Top of Data provided
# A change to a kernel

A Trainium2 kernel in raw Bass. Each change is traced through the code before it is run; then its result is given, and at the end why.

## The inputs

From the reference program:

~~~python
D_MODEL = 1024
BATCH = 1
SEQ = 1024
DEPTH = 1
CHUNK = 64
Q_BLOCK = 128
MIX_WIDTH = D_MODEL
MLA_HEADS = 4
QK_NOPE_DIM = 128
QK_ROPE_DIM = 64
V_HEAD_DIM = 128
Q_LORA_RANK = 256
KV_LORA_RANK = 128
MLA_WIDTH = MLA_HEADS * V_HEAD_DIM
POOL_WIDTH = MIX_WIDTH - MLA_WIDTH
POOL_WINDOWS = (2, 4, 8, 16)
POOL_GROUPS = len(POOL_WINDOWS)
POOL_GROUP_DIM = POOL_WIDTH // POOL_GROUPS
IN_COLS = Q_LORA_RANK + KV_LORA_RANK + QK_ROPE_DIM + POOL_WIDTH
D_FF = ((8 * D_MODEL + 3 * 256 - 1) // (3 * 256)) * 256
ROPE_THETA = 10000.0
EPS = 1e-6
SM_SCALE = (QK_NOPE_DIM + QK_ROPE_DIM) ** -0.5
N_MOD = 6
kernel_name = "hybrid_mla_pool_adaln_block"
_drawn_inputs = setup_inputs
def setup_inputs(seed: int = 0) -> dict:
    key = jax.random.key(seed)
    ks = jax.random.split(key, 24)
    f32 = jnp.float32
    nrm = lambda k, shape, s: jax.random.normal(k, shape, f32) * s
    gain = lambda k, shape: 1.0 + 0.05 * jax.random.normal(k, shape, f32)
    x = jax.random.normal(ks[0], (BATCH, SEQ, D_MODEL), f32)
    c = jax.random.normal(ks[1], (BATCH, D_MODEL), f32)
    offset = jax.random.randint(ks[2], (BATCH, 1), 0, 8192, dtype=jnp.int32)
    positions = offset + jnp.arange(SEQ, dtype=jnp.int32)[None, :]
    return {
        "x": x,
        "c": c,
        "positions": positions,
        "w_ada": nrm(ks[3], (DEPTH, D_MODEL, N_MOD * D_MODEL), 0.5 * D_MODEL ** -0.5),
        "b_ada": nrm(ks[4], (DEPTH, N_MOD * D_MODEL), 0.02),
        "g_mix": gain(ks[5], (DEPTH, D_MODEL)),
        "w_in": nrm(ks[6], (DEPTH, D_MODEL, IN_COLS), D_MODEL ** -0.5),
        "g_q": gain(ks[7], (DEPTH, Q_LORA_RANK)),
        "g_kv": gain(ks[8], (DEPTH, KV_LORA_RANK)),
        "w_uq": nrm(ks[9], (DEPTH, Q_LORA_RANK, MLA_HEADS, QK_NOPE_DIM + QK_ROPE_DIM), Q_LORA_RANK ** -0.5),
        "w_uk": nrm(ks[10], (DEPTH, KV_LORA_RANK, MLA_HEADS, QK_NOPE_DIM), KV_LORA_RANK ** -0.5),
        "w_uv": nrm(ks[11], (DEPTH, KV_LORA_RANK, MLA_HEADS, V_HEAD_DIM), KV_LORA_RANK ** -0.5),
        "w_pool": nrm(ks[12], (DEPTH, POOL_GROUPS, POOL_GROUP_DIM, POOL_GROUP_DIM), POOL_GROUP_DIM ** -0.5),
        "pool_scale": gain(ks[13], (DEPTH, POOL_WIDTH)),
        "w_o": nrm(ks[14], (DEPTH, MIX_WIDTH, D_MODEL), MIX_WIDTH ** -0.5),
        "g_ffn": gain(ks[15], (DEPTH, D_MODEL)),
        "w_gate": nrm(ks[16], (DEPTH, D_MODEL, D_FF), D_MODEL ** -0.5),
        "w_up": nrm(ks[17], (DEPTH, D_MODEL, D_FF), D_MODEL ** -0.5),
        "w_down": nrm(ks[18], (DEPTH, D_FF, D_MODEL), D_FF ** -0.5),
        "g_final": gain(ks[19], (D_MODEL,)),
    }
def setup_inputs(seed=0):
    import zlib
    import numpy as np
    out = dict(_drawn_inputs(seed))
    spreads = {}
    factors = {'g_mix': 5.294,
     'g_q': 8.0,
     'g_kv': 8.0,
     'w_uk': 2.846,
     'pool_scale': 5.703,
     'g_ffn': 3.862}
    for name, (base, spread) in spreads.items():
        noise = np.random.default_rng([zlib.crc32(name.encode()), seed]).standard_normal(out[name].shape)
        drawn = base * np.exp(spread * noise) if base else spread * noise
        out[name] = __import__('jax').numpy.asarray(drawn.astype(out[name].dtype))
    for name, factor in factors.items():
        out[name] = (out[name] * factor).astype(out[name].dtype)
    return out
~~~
Bottom of Data provided
(Activity): Each line from the one containing "for name, (base, spread)" to the end of the records should be echoed exactly, and no other line.

(Reply to the task):
    for name, (base, spread) in spreads.items():
        noise = np.random.default_rng([zlib.crc32(name.encode()), seed]).standard_normal(out[name].shape)
        drawn = base * np.exp(spread * noise) if base else spread * noise
        out[name] = __import__('jax').numpy.asarray(drawn.astype(out[name].dtype))
    for name, factor in factors.items():
        out[name] = (out[name] * factor).astype(out[name].dtype)
    return out
~~~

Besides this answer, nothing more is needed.